• [Task objective]
Find the line containing "- Five semaphores" in the records below. Copy exactly that line and each one after it, ending at the line containing "of 64 * NB.", and nothing more.

• [Data listing]
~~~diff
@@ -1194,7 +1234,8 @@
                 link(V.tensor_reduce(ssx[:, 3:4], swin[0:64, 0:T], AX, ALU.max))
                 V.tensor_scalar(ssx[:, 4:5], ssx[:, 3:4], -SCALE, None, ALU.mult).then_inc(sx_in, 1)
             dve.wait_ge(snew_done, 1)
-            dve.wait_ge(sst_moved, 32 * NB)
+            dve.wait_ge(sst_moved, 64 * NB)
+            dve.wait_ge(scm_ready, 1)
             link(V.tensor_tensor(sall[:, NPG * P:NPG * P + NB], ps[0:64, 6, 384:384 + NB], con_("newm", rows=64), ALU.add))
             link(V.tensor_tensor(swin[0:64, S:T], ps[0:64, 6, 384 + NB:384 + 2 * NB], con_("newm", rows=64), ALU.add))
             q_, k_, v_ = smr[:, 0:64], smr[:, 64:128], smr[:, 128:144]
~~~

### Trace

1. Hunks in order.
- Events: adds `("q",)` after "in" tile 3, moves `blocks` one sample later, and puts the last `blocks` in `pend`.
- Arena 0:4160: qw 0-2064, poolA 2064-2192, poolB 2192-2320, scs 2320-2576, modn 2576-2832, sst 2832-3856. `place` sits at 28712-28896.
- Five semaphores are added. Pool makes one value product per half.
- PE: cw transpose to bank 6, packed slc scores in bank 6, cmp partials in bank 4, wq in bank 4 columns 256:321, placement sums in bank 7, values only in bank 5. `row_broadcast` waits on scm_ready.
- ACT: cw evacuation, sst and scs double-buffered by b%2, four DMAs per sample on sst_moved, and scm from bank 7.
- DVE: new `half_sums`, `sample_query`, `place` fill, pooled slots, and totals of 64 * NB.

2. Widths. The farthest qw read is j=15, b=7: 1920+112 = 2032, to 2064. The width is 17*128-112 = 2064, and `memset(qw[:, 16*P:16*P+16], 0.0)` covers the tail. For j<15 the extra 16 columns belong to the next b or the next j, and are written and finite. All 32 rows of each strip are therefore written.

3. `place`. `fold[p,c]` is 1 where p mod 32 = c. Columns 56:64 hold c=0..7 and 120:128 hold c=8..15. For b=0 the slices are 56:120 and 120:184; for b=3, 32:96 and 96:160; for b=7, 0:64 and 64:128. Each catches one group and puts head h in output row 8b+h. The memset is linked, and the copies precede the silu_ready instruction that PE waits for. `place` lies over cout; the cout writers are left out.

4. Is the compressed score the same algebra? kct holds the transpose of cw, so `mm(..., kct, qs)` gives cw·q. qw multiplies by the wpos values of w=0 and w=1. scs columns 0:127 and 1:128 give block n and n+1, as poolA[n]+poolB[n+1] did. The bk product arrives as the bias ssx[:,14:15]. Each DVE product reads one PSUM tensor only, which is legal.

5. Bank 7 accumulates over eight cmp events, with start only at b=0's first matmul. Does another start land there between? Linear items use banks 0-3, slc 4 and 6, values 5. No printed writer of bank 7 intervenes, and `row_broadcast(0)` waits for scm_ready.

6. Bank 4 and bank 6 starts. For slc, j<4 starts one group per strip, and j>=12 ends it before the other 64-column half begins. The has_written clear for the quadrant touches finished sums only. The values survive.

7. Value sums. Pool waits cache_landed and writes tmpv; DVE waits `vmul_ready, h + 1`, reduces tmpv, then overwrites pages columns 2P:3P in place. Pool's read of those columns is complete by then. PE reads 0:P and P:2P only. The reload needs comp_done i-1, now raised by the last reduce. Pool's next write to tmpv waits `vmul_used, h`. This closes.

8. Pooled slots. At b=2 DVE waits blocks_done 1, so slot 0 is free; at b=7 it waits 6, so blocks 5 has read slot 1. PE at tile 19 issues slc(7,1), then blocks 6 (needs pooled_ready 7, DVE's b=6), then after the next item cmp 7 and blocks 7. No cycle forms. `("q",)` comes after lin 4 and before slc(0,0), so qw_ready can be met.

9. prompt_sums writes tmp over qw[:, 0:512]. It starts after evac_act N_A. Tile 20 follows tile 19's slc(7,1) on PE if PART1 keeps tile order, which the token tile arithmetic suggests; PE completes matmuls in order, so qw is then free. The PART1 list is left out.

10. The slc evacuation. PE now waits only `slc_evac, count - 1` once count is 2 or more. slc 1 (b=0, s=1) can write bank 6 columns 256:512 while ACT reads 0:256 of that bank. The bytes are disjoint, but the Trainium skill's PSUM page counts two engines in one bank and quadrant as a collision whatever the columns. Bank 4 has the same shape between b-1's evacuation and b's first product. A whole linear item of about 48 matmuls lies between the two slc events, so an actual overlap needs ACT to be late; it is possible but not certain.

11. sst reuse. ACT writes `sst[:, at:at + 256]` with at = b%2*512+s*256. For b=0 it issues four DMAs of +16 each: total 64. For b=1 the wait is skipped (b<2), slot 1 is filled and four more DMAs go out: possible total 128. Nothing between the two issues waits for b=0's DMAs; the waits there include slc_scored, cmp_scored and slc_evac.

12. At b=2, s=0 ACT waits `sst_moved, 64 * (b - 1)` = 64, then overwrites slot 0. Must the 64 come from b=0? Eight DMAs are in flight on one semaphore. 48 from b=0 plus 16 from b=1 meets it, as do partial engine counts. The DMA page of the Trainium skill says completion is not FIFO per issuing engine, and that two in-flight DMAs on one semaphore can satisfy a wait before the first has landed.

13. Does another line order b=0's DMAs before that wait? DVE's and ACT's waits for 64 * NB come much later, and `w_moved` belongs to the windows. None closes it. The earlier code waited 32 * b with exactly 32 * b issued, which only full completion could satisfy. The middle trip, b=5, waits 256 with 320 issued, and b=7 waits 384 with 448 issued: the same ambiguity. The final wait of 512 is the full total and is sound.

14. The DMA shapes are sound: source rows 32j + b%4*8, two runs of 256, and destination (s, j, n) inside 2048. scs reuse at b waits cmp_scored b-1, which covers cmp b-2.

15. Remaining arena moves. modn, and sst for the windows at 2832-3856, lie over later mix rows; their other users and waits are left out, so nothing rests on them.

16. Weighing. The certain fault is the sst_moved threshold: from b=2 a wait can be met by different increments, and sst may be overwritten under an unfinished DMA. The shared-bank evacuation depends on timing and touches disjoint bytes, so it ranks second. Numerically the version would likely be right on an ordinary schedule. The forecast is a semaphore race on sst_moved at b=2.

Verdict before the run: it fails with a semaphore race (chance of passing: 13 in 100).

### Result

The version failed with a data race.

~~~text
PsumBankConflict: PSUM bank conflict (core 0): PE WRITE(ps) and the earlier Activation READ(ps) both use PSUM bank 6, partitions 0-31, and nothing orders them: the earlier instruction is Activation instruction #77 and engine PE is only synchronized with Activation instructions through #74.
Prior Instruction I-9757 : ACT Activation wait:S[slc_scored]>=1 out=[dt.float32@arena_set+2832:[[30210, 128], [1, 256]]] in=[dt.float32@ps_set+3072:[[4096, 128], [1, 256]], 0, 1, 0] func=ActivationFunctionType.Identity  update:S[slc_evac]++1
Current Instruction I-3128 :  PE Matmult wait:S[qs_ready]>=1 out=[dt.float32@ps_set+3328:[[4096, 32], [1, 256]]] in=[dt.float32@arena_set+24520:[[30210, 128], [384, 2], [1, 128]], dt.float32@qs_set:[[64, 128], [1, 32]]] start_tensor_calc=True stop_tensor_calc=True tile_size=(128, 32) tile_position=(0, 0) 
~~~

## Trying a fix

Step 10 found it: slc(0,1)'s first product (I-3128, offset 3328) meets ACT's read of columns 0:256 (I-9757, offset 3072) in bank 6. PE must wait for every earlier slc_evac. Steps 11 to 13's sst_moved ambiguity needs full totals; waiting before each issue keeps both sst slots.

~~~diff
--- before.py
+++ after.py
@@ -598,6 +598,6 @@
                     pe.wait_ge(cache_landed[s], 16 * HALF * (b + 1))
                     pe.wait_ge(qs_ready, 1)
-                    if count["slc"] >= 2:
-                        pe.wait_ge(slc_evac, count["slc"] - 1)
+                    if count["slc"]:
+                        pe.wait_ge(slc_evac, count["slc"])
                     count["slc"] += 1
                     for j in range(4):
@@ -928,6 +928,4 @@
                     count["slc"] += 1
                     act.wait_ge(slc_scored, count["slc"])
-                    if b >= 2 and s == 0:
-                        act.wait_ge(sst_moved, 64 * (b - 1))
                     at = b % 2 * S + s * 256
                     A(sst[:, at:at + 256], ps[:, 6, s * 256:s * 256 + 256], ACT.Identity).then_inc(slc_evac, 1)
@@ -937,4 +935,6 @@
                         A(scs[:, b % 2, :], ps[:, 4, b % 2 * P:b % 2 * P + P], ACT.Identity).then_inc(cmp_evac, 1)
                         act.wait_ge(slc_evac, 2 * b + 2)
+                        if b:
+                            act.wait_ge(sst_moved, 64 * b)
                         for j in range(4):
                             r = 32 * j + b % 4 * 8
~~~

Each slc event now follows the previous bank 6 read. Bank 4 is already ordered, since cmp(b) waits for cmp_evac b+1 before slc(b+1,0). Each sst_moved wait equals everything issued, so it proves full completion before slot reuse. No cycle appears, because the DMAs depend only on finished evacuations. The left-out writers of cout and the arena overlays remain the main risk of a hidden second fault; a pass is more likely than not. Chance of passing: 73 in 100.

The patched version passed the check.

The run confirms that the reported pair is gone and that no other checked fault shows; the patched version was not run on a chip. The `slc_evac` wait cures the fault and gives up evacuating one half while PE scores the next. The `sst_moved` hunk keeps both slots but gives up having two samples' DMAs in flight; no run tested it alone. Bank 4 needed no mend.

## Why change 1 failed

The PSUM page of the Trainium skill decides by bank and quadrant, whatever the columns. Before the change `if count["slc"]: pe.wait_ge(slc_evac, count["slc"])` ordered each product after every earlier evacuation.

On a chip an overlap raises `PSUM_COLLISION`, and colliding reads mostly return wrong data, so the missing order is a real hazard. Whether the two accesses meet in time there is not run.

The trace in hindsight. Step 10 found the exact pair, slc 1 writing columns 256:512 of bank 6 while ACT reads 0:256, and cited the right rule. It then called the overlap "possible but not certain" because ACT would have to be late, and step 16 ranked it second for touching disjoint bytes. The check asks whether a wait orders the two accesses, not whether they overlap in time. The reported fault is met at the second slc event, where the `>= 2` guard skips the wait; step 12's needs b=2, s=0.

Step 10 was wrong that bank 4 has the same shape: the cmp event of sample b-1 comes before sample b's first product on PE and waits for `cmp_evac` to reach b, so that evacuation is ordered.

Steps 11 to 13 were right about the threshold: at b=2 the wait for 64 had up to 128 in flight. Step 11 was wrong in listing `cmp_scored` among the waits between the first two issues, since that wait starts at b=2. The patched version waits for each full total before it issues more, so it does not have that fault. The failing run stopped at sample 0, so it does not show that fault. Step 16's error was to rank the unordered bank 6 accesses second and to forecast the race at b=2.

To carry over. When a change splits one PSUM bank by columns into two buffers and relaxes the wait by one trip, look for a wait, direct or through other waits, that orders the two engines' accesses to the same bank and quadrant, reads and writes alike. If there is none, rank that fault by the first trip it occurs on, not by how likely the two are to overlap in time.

• [Response box]
- Five semaphores are added. Pool makes one value product per half.
- PE: cw transpose to bank 6, packed slc scores in bank 6, cmp partials in bank 4, wq in bank 4 columns 256:321, placement sums in bank 7, values only in bank 5. `row_broadcast` waits on scm_ready.
- ACT: cw evacuation, sst and scs double-buffered by b%2, four DMAs per sample on sst_moved, and scm from bank 7.
- DVE: new `half_sums`, `sample_query`, `place` fill, pooled slots, and totals of 64 * NB.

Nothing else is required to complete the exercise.